● **Supplied information**
━━━━━━━━━━━━━━━━
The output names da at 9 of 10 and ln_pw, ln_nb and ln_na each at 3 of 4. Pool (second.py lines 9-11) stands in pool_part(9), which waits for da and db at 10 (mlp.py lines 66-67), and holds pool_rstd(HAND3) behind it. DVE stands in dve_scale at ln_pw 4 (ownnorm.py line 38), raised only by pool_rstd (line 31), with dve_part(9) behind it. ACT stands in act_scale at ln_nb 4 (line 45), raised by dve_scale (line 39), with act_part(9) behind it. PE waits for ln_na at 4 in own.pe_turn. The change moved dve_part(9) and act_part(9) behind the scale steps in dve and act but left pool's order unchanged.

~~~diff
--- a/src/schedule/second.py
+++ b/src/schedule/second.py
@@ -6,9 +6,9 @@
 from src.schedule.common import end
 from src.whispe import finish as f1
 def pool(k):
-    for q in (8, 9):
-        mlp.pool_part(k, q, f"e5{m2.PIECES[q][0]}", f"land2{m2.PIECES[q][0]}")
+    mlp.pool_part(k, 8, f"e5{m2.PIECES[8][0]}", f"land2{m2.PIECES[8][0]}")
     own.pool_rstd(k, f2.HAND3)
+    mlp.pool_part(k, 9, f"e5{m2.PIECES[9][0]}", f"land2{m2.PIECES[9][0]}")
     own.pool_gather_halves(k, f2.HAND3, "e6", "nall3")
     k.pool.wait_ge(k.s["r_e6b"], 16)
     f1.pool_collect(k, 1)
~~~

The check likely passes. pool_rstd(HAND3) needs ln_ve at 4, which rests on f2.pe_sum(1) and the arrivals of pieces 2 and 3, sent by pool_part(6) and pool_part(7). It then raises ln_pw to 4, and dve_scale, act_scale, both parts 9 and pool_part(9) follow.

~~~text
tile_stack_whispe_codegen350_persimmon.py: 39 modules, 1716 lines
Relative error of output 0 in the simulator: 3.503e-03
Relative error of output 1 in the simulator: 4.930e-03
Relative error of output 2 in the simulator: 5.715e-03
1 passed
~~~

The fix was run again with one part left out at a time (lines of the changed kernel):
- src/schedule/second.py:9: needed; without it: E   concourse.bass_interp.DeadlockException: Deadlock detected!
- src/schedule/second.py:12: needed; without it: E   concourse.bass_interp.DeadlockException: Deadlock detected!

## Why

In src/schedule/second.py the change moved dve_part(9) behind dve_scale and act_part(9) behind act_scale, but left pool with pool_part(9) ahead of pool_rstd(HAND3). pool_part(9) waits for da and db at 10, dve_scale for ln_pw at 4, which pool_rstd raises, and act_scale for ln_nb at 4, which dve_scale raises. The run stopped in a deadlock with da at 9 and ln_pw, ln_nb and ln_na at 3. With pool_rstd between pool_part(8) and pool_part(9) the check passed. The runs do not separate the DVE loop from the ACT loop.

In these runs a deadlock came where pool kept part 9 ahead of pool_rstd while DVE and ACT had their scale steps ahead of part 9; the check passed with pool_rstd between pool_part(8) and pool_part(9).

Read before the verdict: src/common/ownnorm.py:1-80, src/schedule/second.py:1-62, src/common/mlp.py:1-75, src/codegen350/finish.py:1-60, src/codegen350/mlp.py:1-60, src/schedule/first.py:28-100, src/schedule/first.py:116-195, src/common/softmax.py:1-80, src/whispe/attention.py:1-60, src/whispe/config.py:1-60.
━━━━━━━━━━━━━━━━
● **Exercise details**
Would you write out the full set of records above without alteration?

● **Result of the exercise**
The output names da at 9 of 10 and ln_pw, ln_nb and ln_na each at 3 of 4. Pool (second.py lines 9-11) stands in pool_part(9), which waits for da and db at 10 (mlp.py lines 66-67), and holds pool_rstd(HAND3) behind it. DVE stands in dve_scale at ln_pw 4 (ownnorm.py line 38), raised only by pool_rstd (line 31), with dve_part(9) behind it. ACT stands in act_scale at ln_nb 4 (line 45), raised by dve_scale (line 39), with act_part(9) behind it. PE waits for ln_na at 4 in own.pe_turn. The change moved dve_part(9) and act_part(9) behind the scale steps in dve and act but left pool's order unchanged.

~~~diff
--- a/src/schedule/second.py
+++ b/src/schedule/second.py
@@ -6,9 +6,9 @@
 from src.schedule.common import end
 from src.whispe import finish as f1
 def pool(k):
-    for q in (8, 9):
-        mlp.pool_part(k, q, f"e5{m2.PIECES[q][0]}", f"land2{m2.PIECES[q][0]}")
+    mlp.pool_part(k, 8, f"e5{m2.PIECES[8][0]}", f"land2{m2.PIECES[8][0]}")
     own.pool_rstd(k, f2.HAND3)
+    mlp.pool_part(k, 9, f"e5{m2.PIECES[9][0]}", f"land2{m2.PIECES[9][0]}")
     own.pool_gather_halves(k, f2.HAND3, "e6", "nall3")
     k.pool.wait_ge(k.s["r_e6b"], 16)
     f1.pool_collect(k, 1)
~~~

The check likely passes. pool_rstd(HAND3) needs ln_ve at 4, which rests on f2.pe_sum(1) and the arrivals of pieces 2 and 3, sent by pool_part(6) and pool_part(7). It then raises ln_pw to 4, and dve_scale, act_scale, both parts 9 and pool_part(9) follow.

~~~text
tile_stack_whispe_codegen350_persimmon.py: 39 modules, 1716 lines
Relative error of output 0 in the simulator: 3.503e-03
Relative error of output 1 in the simulator: 4.930e-03
Relative error of output 2 in the simulator: 5.715e-03
1 passed
~~~

The fix was run again with one part left out at a time (lines of the changed kernel):
- src/schedule/second.py:9: needed; without it: E   concourse.bass_interp.DeadlockException: Deadlock detected!
- src/schedule/second.py:12: needed; without it: E   concourse.bass_interp.DeadlockException: Deadlock detected!

## Why

In src/schedule/second.py the change moved dve_part(9) behind dve_scale and act_part(9) behind act_scale, but left pool with pool_part(9) ahead of pool_rstd(HAND3). pool_part(9) waits for da and db at 10, dve_scale for ln_pw at 4, which pool_rstd raises, and act_scale for ln_nb at 4, which dve_scale raises. The run stopped in a deadlock with da at 9 and ln_pw, ln_nb and ln_na at 3. With pool_rstd between pool_part(8) and pool_part(9) the check passed. The runs do not separate the DVE loop from the ACT loop.

In these runs a deadlock came where pool kept part 9 ahead of pool_rstd while DVE and ACT had their scale steps ahead of part 9; the check passed with pool_rstd between pool_part(8) and pool_part(9).

Read before the verdict: src/common/ownnorm.py:1-80, src/schedule/second.py:1-62, src/common/mlp.py:1-75, src/codegen350/finish.py:1-60, src/codegen350/mlp.py:1-60, src/schedule/first.py:28-100, src/schedule/first.py:116-195, src/common/softmax.py:1-80, src/whispe/attention.py:1-60, src/whispe/config.py:1-60.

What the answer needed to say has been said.